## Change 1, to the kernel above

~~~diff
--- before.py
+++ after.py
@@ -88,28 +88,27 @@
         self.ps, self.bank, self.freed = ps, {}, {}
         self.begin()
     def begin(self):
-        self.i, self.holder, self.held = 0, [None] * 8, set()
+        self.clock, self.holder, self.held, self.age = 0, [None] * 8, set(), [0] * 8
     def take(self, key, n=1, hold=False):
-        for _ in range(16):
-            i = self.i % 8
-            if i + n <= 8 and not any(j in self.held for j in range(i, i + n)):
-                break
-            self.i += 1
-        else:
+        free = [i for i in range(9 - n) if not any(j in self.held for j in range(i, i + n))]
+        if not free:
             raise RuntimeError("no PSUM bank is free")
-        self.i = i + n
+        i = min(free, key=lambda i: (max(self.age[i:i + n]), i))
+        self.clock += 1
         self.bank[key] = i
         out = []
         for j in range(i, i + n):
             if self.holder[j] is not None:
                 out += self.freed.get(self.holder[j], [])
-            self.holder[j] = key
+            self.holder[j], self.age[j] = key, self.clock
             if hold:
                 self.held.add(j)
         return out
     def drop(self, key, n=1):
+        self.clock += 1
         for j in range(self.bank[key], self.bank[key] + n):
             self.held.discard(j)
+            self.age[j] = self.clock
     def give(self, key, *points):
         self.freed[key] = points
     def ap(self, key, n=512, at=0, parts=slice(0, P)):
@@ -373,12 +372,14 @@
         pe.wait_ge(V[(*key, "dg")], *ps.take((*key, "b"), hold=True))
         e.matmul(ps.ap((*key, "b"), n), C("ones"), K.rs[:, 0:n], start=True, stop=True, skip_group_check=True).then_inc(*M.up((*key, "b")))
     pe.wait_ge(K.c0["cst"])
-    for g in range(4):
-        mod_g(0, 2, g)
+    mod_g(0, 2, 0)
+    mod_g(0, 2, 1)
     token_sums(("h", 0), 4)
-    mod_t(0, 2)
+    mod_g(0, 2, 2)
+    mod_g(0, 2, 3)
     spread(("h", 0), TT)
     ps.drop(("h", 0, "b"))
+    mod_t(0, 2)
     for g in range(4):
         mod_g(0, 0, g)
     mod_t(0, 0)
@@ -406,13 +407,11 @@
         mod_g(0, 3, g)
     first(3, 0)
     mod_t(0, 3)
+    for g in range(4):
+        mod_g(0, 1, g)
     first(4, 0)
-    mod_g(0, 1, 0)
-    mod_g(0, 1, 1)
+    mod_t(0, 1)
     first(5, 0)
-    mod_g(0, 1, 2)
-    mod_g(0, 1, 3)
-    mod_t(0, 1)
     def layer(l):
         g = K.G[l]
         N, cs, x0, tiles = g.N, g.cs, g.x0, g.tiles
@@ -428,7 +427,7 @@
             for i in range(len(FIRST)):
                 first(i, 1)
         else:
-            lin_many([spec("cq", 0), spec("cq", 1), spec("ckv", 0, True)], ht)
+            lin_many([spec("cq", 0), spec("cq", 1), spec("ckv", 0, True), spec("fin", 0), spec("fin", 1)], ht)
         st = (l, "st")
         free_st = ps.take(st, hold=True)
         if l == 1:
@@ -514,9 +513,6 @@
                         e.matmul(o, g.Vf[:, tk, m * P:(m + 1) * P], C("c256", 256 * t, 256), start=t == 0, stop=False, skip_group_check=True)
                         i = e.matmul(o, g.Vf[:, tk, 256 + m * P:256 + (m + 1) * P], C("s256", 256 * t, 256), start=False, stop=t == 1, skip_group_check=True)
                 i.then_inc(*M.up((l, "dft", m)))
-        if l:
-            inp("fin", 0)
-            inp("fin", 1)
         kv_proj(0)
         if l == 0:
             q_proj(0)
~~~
━━━━━━━━━━━━━━━━
#### [Task item]
Across the records above, return every line that contains the word "False".

#### [Problem solution]
     def take(self, key, n=1, hold=False):
                         e.matmul(o, g.Vf[:, tk, m * P:(m + 1) * P], C("c256", 256 * t, 256), start=t == 0, stop=False, skip_group_check=True)
                         i = e.matmul(o, g.Vf[:, tk, 256 + m * P:256 + (m + 1) * P], C("s256", 256 * t, 256), start=False, stop=t == 1, skip_group_check=True)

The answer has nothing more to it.